Requirement:
Your job with the data below: print everything from the line that holds "up(gn, hn, 0)" down to the line that holds "oht = self.last_onehot()", ends included, exactly, and nothing else.

[[ Data for analysis, beginning ]]

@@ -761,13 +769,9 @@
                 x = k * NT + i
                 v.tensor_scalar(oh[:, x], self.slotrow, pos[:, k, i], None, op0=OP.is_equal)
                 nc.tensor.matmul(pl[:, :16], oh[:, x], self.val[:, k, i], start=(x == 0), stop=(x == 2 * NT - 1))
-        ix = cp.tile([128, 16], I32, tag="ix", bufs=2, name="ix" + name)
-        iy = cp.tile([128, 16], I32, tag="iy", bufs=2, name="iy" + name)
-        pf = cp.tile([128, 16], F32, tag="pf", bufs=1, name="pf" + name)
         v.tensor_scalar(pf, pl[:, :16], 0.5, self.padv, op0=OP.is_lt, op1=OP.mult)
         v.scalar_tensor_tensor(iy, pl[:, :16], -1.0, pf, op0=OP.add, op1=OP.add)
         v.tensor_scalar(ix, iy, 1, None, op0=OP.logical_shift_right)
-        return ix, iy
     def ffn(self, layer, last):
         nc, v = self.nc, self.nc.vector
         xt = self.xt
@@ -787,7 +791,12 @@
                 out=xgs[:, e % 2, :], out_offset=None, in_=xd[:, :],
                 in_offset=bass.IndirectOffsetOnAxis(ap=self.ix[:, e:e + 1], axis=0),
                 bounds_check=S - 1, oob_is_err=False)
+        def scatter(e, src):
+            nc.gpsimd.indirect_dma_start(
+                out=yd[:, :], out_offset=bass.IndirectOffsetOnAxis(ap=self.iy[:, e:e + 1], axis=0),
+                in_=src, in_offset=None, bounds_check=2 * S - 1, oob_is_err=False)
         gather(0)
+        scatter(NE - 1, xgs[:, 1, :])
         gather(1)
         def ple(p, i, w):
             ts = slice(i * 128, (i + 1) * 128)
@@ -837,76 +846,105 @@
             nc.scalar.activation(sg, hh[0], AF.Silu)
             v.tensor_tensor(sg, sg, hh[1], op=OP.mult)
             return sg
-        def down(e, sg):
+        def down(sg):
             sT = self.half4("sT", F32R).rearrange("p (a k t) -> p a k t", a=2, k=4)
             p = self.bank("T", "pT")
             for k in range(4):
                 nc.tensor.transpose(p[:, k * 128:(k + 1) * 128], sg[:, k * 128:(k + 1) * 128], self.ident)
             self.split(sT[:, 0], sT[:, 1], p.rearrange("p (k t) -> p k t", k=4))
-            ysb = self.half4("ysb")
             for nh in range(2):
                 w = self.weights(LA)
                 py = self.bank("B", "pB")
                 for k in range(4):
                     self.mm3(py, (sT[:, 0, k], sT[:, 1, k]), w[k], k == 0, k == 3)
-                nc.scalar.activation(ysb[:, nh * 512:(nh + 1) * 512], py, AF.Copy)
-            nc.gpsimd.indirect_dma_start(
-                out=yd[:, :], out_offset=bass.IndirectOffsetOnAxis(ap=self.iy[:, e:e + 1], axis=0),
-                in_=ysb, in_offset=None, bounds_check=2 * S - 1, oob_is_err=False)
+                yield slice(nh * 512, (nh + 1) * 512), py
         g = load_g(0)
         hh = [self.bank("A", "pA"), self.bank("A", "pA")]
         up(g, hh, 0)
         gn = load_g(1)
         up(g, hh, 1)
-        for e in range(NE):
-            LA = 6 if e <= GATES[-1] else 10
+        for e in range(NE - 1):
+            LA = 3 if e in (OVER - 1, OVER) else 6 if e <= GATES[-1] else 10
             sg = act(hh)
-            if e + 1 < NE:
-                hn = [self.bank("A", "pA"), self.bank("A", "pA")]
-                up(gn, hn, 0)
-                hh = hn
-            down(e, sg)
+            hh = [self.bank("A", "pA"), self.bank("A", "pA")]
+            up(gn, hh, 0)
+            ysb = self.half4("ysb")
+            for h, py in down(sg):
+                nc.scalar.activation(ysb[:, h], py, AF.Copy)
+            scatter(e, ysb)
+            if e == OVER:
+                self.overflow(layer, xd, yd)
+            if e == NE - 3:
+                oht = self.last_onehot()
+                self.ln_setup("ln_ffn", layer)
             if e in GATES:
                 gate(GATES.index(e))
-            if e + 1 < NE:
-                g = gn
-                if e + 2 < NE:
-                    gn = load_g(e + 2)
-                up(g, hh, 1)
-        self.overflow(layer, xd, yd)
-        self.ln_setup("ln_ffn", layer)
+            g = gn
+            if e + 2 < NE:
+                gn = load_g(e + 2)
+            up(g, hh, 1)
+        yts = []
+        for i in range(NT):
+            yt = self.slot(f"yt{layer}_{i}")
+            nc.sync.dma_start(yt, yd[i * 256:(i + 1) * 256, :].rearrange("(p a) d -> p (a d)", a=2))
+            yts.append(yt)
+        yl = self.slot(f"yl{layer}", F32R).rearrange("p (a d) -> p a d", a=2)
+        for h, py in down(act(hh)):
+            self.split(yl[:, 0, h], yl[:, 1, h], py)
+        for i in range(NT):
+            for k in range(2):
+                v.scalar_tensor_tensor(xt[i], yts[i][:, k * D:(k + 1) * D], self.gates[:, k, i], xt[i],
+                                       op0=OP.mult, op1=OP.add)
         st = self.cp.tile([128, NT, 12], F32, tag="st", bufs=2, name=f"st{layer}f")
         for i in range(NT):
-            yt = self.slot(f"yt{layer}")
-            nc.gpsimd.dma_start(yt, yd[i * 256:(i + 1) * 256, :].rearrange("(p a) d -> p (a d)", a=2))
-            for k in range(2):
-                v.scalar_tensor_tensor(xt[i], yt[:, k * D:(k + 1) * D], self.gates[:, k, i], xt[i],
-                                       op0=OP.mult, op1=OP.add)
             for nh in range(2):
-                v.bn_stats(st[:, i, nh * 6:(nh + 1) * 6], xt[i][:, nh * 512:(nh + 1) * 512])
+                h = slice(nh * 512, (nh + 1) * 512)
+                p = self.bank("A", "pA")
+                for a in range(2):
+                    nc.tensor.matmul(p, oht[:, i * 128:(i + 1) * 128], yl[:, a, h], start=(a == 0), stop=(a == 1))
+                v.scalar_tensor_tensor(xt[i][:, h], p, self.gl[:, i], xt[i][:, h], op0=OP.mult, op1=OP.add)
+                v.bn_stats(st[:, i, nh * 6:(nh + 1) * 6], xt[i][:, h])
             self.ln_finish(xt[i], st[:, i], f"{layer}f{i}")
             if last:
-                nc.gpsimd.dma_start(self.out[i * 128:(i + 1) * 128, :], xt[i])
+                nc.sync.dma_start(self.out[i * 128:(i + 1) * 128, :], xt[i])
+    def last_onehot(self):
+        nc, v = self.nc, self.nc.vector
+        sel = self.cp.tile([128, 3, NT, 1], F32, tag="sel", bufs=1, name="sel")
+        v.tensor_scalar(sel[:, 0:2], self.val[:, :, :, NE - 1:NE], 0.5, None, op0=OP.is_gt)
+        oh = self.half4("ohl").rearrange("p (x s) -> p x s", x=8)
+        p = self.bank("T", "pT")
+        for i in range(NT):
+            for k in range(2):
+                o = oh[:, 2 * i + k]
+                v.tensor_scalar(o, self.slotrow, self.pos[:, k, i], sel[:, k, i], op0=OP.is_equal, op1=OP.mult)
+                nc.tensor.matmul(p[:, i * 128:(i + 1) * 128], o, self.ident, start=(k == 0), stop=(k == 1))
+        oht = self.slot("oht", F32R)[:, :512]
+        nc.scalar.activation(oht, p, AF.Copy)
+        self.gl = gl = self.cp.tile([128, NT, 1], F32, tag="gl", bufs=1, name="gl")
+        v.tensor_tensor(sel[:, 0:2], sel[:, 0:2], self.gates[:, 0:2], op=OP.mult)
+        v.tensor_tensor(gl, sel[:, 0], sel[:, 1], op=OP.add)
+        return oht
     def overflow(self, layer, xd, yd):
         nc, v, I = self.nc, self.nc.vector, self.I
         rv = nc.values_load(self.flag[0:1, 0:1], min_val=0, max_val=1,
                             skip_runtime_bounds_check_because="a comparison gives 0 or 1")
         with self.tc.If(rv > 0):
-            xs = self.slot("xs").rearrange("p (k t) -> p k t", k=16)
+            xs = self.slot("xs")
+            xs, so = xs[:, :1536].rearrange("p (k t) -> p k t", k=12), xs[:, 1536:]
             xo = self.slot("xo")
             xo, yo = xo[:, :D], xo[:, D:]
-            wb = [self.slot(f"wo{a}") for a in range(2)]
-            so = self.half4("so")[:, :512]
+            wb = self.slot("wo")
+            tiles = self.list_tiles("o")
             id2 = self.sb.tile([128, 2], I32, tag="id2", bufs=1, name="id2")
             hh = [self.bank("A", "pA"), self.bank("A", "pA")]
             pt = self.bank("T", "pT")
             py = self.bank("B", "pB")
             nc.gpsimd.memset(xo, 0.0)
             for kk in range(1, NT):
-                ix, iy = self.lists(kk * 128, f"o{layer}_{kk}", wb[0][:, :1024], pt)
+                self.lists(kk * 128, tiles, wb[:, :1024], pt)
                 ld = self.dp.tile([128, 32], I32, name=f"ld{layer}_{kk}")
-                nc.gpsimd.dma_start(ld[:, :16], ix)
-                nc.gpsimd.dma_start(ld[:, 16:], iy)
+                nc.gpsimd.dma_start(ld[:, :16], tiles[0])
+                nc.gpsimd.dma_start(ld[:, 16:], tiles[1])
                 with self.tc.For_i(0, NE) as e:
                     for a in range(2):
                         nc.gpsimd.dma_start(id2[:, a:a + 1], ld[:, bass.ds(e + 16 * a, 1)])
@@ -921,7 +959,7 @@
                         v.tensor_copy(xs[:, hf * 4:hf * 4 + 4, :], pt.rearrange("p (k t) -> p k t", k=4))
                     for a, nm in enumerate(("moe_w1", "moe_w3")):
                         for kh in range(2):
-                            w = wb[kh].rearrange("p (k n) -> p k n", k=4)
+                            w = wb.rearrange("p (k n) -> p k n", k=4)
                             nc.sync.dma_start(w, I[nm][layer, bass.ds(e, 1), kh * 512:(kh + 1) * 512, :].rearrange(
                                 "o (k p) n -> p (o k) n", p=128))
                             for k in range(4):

[[ Data for analysis, end ]]

Task answer:
-                up(gn, hn, 0)
-                hh = hn
-            down(e, sg)
+            hh = [self.bank("A", "pA"), self.bank("A", "pA")]
+            up(gn, hh, 0)
+            ysb = self.half4("ysb")
+            for h, py in down(sg):
+                nc.scalar.activation(ysb[:, h], py, AF.Copy)
+            scatter(e, ysb)
+            if e == OVER:
+                self.overflow(layer, xd, yd)
+            if e == NE - 3:
+                oht = self.last_onehot()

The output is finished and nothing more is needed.